### Task instructions
Report every line of the entries that contains the word "True".

********

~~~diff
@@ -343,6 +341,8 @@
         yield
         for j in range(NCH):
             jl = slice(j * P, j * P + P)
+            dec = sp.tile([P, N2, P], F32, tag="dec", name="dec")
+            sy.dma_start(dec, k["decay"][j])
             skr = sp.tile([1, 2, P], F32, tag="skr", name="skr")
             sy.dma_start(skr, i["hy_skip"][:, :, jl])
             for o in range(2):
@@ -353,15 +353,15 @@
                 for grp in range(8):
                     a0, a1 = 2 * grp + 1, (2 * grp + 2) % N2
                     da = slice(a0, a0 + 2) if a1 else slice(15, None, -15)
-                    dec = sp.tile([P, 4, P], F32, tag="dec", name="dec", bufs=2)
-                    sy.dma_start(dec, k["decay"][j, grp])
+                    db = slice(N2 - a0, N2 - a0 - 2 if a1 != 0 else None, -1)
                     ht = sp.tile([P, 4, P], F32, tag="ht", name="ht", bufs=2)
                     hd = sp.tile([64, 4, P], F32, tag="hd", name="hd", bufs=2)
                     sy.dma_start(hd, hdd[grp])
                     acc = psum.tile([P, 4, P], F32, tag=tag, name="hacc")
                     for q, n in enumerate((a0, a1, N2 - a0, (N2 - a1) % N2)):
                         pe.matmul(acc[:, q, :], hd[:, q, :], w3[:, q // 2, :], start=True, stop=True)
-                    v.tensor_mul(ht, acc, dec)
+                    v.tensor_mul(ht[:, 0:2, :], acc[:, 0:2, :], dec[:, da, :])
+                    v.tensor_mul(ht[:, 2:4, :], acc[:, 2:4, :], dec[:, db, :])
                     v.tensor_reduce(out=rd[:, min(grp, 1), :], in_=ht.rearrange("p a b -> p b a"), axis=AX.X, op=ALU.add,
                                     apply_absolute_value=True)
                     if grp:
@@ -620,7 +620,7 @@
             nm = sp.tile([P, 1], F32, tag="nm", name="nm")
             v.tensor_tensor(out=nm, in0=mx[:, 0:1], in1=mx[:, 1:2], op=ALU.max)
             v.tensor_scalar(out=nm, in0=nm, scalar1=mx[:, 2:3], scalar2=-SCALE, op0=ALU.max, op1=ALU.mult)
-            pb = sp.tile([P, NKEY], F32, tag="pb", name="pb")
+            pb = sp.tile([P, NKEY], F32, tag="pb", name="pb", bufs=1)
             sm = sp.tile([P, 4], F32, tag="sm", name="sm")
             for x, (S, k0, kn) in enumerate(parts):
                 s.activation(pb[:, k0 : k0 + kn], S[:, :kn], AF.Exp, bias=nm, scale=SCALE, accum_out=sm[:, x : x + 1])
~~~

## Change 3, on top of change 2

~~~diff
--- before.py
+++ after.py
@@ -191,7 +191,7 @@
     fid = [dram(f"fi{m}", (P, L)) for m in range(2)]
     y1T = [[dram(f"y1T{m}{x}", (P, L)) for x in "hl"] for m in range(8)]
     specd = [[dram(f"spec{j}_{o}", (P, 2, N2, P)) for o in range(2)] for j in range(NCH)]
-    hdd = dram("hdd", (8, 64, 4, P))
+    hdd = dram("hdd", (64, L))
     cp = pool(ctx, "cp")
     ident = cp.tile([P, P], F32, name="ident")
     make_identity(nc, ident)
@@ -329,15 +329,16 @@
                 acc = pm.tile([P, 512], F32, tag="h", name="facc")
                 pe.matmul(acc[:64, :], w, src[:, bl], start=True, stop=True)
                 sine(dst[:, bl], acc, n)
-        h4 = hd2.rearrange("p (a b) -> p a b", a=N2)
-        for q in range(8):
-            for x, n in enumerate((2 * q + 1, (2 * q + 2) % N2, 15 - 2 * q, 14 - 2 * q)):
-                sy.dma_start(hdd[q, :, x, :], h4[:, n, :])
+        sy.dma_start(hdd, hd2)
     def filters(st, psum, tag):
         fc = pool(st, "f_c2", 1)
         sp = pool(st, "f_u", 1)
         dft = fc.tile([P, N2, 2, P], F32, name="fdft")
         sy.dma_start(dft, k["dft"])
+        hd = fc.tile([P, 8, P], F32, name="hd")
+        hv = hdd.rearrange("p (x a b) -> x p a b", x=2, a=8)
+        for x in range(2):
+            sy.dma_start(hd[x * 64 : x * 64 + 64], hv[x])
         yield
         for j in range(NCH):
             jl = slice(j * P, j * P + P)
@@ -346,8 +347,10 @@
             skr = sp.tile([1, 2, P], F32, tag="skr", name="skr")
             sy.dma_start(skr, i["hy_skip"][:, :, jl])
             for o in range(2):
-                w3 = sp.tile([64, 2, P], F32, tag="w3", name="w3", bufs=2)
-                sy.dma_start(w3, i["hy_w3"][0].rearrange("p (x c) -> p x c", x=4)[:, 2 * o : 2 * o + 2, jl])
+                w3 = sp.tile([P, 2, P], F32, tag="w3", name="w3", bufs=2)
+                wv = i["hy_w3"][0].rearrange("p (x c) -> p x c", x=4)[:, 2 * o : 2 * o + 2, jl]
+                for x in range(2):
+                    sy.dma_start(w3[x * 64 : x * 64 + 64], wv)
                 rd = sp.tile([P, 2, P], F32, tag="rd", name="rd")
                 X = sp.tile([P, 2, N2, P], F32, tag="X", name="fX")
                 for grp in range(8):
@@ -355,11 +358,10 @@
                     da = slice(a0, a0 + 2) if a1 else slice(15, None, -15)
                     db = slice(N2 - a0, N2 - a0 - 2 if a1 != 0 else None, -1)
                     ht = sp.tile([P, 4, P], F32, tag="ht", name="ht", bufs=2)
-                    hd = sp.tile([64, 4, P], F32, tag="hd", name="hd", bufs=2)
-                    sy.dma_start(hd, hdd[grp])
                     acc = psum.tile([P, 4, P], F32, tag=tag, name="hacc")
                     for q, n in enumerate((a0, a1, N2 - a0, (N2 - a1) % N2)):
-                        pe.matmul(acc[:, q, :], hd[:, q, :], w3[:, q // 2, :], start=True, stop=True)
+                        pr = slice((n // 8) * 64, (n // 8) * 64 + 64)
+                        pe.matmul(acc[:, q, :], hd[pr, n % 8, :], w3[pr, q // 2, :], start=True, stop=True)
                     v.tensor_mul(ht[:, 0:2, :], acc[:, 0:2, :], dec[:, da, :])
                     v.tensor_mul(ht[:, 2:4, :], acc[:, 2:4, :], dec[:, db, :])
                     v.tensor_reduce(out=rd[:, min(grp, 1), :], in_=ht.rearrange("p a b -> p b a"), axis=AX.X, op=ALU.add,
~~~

********

### Answer for the task
                         pe.matmul(acc[:, q, :], hd[:, q, :], w3[:, q // 2, :], start=True, stop=True)
                                     apply_absolute_value=True)
                 pe.matmul(acc[:64, :], w, src[:, bl], start=True, stop=True)
-                        pe.matmul(acc[:, q, :], hd[:, q, :], w3[:, q // 2, :], start=True, stop=True)
+                        pe.matmul(acc[:, q, :], hd[pr, n % 8, :], w3[pr, q // 2, :], start=True, stop=True)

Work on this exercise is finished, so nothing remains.